==== INFORMATION SUPPLIED

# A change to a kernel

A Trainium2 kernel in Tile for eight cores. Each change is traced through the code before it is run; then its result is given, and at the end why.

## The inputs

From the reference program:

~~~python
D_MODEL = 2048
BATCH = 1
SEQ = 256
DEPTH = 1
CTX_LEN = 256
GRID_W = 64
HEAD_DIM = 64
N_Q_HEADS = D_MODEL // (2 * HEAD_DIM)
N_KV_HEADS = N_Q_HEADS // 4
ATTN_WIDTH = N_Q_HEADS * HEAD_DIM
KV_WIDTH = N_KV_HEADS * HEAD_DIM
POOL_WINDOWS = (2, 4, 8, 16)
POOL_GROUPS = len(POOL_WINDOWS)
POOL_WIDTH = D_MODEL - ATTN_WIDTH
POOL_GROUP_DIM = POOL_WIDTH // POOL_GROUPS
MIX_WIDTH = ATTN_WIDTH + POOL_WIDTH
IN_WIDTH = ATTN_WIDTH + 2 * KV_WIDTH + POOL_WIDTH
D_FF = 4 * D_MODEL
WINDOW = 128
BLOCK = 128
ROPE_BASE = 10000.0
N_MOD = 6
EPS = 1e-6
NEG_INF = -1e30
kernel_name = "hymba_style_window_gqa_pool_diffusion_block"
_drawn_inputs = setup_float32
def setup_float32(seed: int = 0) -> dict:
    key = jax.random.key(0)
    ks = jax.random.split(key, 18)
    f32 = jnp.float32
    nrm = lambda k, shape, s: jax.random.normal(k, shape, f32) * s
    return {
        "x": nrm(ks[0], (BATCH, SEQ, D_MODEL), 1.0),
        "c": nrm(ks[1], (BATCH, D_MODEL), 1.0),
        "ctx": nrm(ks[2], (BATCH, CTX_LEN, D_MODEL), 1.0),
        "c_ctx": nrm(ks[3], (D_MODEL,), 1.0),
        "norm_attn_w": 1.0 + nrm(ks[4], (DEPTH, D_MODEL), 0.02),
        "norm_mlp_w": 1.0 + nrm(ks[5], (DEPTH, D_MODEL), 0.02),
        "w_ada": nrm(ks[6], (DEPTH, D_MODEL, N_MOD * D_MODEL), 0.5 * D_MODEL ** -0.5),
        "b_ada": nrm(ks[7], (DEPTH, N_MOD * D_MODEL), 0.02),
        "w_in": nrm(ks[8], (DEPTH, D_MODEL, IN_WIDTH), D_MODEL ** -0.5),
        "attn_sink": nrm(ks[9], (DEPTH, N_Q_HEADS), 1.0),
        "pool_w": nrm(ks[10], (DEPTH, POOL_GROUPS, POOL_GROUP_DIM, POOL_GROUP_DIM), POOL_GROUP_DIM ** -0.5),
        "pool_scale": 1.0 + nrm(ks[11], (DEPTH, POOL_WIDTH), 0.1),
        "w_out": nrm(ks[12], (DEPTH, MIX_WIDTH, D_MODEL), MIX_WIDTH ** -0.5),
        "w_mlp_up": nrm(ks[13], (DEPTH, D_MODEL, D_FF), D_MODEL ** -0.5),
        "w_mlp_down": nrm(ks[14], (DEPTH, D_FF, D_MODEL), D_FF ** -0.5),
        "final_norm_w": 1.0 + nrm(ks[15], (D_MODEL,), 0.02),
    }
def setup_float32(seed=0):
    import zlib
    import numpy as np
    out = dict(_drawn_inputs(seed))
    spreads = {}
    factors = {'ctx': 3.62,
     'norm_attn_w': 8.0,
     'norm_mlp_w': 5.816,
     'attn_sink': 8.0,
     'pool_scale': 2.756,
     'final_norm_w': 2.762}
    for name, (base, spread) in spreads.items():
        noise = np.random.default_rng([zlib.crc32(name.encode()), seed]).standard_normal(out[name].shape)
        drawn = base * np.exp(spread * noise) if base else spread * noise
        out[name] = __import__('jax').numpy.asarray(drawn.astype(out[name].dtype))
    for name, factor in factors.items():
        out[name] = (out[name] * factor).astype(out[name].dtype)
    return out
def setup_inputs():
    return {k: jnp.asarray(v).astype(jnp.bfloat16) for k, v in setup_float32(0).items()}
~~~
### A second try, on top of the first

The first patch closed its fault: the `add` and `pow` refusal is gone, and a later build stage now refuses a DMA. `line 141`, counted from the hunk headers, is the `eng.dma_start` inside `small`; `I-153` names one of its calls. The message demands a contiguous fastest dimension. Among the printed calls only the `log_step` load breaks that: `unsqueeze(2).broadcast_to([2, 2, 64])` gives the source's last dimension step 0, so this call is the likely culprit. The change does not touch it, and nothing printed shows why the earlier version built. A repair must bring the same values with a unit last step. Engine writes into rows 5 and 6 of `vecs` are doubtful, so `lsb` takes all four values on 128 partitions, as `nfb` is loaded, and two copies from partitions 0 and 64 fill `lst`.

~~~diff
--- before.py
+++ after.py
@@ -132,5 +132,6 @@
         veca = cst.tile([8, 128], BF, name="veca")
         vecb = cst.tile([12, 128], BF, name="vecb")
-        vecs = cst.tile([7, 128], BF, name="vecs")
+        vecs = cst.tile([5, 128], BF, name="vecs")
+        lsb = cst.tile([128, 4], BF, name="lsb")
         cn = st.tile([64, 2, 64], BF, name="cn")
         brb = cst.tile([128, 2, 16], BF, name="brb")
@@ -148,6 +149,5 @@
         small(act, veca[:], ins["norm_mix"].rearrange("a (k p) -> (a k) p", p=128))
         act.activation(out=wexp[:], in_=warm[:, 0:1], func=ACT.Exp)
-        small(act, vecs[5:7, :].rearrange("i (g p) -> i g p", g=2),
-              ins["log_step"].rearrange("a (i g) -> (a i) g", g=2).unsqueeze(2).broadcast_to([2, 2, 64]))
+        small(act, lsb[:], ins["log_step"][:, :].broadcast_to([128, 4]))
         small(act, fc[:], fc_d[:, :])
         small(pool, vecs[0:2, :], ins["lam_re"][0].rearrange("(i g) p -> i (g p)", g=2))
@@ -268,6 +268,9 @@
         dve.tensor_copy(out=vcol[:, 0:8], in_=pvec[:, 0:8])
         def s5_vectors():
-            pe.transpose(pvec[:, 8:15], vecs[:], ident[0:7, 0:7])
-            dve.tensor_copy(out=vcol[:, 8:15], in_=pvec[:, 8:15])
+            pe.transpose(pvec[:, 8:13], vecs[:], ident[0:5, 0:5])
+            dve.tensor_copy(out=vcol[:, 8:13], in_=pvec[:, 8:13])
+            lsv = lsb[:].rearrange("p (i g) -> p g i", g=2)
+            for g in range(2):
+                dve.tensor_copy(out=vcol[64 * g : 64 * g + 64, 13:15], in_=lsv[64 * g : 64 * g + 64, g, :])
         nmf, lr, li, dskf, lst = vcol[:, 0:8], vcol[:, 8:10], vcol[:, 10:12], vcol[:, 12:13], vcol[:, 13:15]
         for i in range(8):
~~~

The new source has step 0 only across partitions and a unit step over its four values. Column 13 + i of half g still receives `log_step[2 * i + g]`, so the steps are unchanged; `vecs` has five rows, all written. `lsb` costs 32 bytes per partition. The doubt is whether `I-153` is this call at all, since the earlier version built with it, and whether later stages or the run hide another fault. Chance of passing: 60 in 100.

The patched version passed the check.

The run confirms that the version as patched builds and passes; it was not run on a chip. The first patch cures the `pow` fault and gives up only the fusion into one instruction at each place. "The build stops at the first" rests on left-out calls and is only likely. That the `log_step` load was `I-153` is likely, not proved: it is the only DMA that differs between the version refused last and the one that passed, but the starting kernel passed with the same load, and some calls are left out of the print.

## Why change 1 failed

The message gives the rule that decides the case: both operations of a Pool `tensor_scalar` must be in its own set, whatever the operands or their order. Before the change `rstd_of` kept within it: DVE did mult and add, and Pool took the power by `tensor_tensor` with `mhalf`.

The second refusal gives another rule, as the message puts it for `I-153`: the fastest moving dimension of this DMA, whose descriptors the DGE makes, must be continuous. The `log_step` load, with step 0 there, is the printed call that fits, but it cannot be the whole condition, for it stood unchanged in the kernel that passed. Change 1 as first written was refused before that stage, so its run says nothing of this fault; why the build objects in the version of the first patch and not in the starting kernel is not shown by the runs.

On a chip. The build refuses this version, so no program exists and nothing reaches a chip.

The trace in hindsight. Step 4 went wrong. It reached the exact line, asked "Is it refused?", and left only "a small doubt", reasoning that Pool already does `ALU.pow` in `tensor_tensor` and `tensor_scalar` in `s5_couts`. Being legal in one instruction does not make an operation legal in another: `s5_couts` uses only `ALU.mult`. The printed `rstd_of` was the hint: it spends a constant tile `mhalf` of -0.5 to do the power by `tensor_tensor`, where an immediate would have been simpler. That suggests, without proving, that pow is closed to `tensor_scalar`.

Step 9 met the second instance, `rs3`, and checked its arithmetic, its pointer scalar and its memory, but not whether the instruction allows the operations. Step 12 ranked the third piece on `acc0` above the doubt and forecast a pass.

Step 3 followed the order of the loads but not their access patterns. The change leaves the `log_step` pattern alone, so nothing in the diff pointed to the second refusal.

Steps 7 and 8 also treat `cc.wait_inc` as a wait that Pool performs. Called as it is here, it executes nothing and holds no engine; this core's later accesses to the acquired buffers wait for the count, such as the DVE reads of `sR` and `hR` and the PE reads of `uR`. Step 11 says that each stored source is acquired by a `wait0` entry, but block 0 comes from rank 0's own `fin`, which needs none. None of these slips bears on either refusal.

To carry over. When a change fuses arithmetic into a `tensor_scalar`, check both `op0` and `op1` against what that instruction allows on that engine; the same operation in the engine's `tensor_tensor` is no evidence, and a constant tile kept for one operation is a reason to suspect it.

========
==== INFORMATION SUPPLIED

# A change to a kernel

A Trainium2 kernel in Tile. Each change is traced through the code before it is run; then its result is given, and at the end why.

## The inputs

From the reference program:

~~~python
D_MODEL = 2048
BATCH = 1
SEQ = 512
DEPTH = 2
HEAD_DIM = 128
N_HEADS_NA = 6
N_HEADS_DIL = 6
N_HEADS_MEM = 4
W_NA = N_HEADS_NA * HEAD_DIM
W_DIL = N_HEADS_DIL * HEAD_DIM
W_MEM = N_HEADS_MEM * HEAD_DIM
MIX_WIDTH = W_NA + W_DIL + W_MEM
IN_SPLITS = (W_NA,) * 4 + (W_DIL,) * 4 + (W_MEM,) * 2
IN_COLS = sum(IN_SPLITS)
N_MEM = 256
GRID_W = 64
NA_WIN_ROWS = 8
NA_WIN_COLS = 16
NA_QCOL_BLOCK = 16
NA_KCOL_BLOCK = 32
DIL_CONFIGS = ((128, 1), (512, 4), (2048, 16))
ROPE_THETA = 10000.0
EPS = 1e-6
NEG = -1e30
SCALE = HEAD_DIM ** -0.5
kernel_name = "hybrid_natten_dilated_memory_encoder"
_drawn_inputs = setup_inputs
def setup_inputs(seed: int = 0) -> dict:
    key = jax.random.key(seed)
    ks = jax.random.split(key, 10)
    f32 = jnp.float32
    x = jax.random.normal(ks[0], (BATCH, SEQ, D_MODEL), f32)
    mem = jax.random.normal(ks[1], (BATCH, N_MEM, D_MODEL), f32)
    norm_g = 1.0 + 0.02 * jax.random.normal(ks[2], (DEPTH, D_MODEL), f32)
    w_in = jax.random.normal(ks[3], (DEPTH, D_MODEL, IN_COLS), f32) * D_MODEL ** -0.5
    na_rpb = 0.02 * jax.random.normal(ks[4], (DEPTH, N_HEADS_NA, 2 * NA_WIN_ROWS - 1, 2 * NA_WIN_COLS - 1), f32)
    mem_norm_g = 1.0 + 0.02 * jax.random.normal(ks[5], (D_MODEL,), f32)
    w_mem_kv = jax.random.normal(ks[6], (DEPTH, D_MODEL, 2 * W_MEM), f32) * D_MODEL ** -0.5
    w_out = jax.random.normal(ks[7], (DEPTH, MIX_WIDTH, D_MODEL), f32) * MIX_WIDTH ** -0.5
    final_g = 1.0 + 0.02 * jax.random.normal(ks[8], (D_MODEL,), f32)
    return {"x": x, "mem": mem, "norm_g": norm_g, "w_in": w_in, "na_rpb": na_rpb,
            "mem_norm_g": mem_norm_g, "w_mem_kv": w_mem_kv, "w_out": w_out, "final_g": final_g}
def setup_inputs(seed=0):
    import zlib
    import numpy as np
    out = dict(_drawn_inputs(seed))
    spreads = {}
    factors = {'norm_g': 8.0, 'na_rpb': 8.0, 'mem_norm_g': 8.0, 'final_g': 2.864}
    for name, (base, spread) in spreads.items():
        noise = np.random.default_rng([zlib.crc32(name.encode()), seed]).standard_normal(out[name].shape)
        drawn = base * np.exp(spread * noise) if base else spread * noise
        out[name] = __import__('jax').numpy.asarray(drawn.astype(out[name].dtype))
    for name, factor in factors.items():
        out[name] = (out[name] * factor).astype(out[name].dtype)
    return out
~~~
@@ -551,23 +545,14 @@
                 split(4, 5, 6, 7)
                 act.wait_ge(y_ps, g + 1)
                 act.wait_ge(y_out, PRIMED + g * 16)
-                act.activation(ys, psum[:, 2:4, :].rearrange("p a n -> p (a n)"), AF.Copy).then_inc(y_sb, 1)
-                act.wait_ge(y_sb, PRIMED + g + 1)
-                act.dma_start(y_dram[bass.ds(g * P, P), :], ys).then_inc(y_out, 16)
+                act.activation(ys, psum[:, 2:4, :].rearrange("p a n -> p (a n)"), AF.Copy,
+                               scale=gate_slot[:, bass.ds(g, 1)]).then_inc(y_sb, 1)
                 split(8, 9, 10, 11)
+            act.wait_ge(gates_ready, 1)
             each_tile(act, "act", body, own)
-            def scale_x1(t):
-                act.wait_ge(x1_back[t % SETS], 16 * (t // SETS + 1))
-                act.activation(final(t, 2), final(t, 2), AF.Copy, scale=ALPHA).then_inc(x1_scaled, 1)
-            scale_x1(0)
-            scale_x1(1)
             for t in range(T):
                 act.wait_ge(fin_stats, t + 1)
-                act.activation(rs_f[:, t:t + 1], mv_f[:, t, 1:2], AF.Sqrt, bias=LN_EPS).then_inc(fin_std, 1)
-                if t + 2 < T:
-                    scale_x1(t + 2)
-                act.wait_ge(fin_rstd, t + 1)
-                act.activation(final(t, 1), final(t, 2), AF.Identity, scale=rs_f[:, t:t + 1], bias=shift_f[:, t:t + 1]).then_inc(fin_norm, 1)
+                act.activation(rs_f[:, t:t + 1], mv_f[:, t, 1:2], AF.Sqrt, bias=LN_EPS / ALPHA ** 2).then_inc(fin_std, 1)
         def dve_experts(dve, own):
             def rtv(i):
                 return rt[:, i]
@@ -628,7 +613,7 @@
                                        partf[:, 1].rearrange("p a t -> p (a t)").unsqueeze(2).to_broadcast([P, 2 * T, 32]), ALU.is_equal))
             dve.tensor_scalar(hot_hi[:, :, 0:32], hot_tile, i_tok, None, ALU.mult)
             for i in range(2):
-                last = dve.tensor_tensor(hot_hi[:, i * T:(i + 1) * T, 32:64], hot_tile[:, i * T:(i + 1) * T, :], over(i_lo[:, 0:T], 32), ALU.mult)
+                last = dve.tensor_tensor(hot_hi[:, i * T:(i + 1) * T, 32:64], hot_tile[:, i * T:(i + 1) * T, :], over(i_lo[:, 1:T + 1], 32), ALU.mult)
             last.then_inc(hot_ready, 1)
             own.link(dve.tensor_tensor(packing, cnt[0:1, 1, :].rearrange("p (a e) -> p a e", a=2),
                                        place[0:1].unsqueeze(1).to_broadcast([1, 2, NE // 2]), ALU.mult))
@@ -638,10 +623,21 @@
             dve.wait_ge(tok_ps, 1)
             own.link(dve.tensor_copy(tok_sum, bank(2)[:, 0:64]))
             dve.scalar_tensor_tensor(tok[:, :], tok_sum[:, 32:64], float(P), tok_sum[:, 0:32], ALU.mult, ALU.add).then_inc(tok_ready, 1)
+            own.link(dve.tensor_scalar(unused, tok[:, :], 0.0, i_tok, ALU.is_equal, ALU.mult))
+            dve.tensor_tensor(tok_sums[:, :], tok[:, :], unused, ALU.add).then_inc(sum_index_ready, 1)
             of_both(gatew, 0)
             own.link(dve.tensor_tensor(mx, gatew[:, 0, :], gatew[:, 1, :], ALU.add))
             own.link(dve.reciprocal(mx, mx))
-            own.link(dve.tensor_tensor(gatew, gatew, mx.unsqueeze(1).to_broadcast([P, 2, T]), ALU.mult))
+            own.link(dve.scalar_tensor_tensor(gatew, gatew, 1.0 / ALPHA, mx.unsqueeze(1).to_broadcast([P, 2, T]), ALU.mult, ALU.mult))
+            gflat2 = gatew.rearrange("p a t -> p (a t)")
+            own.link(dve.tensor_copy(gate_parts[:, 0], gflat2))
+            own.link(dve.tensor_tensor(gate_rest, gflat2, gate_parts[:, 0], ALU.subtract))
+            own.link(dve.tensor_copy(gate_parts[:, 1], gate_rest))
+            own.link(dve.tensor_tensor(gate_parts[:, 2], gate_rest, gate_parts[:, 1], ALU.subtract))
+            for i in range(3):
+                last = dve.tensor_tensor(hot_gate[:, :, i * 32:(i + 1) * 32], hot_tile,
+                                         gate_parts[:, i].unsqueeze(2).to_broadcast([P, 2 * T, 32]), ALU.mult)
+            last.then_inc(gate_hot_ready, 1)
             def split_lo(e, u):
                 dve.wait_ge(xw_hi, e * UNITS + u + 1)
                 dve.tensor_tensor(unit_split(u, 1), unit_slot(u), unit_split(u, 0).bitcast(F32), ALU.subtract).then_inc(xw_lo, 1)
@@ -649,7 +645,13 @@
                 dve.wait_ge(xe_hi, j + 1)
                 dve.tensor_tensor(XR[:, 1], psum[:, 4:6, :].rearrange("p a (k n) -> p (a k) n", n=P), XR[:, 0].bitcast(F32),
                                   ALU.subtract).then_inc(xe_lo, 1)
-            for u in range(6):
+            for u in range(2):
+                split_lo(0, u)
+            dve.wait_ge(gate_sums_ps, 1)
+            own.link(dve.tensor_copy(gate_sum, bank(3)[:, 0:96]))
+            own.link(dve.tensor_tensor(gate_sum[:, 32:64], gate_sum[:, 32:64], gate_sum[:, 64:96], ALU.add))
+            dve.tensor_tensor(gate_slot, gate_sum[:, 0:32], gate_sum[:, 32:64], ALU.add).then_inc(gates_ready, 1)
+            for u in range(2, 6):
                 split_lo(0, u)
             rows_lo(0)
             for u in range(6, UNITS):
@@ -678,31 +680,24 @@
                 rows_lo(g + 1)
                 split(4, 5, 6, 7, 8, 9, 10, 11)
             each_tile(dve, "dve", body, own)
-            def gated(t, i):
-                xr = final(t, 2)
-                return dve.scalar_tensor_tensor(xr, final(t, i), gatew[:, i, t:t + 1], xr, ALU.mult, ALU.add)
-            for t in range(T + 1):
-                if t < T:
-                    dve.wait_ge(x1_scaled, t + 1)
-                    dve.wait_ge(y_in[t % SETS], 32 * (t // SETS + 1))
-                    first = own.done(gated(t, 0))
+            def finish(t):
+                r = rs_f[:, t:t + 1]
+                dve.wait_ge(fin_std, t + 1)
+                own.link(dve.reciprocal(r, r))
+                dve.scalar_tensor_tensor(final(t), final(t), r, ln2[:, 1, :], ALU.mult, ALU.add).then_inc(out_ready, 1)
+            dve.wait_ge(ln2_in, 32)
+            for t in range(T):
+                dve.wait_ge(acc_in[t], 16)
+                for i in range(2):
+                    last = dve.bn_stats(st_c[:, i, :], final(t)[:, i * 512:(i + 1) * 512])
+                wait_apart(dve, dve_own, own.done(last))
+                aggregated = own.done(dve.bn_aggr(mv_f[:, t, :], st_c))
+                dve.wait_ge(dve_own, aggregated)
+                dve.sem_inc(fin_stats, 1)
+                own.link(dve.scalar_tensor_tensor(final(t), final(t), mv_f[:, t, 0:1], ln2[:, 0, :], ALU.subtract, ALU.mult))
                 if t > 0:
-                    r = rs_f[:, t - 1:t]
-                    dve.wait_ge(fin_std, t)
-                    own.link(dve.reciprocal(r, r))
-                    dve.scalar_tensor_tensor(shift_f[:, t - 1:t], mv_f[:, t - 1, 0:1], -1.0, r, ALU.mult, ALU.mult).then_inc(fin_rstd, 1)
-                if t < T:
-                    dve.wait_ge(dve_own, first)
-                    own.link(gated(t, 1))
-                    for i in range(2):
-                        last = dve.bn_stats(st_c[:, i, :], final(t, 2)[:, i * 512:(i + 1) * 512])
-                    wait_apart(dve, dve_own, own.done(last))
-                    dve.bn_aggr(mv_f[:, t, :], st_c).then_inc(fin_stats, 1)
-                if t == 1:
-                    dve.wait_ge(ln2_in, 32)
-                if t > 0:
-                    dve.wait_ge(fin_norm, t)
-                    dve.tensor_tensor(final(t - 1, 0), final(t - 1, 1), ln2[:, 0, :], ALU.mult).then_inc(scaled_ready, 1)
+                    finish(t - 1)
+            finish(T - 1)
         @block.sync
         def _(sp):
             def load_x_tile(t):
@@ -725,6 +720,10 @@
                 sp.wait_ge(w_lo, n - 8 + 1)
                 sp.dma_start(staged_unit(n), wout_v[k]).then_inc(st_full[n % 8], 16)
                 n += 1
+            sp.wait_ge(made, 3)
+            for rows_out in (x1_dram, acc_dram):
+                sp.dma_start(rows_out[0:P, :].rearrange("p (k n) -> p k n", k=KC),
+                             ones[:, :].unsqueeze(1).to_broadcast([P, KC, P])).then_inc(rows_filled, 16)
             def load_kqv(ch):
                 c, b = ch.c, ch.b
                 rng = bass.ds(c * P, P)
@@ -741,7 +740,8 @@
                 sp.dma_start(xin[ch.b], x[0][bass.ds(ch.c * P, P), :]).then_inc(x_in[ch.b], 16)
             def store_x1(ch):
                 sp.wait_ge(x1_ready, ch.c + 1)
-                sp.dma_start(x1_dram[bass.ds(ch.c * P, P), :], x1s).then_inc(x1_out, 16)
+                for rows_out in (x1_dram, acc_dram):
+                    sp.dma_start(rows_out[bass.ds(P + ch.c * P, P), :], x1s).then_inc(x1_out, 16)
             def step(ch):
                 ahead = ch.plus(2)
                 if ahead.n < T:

========

- _REQUIREMENT_:
Please give the number of lines in the data above that hold "done", and write nothing else.

- _RESULT OF THE TASK_:
4